▶ MATERIAL SHOWN
^^^^

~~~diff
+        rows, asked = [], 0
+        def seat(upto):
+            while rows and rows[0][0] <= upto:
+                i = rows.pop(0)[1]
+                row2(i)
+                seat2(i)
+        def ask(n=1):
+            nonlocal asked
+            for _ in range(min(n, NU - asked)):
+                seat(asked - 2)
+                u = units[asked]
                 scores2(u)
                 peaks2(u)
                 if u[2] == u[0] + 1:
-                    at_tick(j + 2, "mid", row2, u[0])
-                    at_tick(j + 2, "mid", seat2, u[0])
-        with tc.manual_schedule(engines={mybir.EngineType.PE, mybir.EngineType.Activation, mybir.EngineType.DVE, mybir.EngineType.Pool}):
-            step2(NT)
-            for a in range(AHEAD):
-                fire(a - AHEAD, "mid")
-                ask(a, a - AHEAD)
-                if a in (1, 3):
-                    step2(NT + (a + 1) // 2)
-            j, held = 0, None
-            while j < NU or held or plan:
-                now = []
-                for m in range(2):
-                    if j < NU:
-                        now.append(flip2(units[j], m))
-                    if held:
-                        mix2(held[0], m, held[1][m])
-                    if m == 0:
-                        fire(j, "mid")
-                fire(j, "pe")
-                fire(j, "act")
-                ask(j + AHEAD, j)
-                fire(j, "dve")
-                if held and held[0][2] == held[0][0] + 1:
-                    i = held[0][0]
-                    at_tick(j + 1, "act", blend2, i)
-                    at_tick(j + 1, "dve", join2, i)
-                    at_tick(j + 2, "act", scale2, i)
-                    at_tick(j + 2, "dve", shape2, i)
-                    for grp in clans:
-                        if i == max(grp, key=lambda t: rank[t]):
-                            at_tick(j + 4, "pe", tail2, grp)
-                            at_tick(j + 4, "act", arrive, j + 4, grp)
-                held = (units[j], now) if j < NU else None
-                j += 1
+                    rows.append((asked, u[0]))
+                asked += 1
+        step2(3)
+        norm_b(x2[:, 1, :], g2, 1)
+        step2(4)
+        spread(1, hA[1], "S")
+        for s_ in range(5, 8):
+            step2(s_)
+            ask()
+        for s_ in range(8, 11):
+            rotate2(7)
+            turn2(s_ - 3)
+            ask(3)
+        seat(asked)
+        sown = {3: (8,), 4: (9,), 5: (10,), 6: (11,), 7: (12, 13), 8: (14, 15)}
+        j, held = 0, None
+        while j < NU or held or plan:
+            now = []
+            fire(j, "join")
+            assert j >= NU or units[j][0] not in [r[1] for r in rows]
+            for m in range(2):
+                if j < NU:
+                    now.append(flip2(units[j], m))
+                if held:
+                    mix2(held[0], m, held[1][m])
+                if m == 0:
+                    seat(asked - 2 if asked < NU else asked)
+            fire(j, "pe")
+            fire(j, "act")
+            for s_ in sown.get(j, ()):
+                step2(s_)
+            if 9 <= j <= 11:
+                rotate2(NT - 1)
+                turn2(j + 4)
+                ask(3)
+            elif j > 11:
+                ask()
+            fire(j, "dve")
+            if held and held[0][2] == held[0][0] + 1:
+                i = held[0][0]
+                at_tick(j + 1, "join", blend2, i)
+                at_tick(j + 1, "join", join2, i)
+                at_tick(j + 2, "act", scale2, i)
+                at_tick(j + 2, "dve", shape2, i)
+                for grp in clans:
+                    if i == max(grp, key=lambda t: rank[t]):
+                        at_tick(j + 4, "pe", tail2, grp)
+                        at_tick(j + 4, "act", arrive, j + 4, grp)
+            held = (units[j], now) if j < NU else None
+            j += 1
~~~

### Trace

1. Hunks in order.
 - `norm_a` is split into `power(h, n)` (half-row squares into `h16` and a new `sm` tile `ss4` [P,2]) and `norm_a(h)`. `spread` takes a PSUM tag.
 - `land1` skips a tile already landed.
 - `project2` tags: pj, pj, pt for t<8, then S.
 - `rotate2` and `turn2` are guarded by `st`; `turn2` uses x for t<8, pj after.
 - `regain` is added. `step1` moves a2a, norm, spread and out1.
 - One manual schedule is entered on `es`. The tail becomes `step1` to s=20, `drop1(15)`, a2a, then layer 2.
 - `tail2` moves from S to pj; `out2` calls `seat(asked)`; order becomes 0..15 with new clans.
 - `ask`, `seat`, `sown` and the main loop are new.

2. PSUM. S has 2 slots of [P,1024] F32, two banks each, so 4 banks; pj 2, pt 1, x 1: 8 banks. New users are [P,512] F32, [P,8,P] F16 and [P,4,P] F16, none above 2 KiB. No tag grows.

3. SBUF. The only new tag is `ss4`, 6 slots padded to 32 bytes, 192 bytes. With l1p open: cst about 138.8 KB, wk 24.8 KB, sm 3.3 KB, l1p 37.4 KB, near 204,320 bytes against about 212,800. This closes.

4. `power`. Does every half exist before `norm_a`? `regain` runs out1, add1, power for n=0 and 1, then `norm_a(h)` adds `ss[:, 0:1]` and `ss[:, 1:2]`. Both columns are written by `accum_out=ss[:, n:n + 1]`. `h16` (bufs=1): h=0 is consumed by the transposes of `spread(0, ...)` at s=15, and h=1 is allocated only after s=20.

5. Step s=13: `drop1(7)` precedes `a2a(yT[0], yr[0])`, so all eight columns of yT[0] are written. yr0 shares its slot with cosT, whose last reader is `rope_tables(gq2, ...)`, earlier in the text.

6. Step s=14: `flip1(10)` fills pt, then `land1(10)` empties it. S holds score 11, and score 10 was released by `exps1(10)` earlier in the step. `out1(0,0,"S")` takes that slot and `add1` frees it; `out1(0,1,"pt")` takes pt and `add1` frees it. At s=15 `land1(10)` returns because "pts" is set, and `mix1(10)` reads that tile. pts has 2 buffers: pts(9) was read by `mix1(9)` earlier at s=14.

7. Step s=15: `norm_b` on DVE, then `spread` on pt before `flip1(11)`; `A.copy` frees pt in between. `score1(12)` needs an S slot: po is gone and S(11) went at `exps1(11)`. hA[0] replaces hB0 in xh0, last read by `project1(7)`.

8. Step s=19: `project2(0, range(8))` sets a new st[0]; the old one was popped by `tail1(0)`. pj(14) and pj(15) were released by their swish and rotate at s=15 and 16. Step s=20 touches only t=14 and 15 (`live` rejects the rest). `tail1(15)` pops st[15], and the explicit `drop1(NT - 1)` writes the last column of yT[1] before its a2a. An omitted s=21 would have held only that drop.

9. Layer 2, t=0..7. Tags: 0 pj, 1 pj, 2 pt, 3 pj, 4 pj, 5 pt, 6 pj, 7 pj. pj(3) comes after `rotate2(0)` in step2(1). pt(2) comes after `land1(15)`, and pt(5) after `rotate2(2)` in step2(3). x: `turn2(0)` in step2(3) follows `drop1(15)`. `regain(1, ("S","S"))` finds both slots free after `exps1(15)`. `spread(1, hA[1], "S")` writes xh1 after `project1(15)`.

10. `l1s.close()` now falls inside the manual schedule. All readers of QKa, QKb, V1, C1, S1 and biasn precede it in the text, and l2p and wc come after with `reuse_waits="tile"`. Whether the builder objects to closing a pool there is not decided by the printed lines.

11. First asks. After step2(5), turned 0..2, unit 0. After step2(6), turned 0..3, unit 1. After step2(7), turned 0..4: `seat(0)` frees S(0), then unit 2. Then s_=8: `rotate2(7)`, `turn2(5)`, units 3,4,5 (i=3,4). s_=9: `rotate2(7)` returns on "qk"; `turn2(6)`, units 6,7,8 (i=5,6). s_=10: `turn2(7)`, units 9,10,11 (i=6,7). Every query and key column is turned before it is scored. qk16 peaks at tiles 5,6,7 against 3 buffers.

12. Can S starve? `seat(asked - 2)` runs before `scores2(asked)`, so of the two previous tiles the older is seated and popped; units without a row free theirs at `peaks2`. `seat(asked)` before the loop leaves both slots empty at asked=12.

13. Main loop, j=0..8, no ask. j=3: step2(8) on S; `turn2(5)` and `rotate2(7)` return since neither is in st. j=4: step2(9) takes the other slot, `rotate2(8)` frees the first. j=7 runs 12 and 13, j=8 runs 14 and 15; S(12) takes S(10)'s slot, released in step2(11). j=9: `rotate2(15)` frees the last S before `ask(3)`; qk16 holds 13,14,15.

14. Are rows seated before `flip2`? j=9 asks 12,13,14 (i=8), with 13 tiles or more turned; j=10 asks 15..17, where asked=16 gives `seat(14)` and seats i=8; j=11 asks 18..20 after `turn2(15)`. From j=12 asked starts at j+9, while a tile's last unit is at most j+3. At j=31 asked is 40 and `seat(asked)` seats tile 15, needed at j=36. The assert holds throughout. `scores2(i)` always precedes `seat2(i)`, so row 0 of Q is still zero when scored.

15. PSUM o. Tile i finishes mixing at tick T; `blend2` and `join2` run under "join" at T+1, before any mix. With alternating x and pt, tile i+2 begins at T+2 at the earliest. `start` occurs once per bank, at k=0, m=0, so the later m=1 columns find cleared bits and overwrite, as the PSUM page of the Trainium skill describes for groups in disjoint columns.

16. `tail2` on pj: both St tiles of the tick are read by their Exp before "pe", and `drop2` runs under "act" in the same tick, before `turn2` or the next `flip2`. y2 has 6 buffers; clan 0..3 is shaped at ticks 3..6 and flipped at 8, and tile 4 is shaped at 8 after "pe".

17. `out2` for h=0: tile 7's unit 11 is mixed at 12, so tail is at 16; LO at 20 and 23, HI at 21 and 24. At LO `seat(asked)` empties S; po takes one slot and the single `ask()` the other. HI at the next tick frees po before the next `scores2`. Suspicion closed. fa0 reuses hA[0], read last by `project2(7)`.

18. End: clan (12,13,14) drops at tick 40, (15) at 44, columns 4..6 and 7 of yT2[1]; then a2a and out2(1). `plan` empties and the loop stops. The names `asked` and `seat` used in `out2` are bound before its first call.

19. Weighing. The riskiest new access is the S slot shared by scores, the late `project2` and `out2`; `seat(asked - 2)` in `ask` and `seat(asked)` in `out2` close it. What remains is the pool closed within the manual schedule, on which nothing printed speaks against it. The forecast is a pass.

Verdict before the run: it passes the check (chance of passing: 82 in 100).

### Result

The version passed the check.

^^^^

▶ ABOUT THIS TASK
Show the lines above that include "check".

▶ SOLUTION TO THE EXERCISE
Verdict before the run: it passes the check (chance of passing: 82 in 100).
The version passed the check.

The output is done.